Records drawn from a dataset

━━━━━━

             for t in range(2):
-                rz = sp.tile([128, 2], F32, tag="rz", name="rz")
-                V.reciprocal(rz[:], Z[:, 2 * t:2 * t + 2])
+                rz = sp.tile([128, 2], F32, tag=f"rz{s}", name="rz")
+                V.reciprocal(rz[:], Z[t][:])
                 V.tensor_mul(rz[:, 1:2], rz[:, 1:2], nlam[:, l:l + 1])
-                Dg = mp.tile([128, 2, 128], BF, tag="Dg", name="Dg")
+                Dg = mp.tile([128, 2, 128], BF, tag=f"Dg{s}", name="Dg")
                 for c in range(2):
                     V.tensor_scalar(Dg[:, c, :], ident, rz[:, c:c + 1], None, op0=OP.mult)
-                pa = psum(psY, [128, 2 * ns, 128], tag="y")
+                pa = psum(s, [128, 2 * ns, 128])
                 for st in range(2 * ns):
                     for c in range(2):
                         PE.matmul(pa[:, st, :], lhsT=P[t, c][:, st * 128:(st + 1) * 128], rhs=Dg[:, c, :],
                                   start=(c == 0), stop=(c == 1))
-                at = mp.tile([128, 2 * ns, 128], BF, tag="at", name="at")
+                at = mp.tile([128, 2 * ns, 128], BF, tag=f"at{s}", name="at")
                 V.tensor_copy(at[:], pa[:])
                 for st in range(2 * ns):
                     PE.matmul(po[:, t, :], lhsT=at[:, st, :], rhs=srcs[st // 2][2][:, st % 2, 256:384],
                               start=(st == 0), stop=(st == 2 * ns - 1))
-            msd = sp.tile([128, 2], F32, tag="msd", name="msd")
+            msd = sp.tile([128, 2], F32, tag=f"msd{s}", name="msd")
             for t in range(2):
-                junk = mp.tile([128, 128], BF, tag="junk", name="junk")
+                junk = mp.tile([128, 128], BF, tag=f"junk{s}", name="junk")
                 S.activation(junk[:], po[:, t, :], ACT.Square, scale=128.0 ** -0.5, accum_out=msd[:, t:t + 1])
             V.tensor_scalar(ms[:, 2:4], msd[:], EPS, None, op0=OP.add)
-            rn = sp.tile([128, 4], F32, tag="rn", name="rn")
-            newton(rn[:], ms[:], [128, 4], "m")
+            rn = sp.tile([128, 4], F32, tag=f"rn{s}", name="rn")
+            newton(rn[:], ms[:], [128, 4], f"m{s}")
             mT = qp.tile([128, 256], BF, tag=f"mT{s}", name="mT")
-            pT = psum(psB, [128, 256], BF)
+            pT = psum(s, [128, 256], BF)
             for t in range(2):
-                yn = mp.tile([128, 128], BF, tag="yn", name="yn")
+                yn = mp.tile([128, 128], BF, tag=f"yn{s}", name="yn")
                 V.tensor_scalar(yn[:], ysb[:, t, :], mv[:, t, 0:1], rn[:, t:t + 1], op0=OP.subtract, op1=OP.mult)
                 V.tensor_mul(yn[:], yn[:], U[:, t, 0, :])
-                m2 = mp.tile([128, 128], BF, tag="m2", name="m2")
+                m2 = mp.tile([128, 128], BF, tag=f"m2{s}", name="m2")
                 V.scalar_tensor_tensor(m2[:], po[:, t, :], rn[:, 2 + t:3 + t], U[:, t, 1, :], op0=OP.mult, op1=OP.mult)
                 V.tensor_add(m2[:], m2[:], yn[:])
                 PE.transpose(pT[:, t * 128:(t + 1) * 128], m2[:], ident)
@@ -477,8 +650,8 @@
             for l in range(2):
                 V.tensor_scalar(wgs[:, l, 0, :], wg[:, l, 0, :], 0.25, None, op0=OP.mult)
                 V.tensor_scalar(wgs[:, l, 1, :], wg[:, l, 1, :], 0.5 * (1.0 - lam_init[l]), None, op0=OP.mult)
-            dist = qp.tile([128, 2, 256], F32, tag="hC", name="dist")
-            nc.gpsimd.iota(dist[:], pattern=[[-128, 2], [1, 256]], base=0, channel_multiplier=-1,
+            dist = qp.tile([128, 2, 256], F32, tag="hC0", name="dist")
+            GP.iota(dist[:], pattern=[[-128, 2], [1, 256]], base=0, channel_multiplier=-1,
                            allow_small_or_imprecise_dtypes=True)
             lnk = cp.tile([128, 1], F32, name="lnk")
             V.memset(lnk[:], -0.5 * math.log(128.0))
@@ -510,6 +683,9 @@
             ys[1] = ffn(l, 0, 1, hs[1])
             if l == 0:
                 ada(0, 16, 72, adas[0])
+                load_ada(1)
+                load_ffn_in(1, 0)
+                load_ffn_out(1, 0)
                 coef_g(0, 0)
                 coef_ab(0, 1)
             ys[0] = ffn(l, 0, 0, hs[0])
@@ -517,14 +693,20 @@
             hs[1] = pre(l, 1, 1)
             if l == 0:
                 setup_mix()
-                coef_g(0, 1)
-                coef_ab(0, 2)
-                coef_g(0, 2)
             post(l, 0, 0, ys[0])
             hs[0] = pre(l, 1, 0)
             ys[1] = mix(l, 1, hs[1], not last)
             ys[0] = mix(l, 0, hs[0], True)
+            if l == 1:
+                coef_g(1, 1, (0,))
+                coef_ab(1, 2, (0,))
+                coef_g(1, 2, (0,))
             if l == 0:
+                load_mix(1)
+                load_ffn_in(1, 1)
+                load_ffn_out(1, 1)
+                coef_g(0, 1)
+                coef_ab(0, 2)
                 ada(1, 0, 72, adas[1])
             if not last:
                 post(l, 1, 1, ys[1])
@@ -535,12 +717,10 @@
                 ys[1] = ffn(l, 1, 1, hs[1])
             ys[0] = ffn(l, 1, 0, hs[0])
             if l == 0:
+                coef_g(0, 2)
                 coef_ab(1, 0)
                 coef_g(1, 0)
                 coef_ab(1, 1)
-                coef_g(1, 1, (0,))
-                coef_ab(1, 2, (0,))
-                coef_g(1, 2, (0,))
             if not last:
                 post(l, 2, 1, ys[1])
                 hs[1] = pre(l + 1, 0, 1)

━━━━━━

# [Problem description]
Extract every line from the records above that contains the word "reciprocal".

# [Solution to this task]
-                V.reciprocal(rz[:], Z[:, 2 * t:2 * t + 2])
+                V.reciprocal(rz[:], Z[t][:])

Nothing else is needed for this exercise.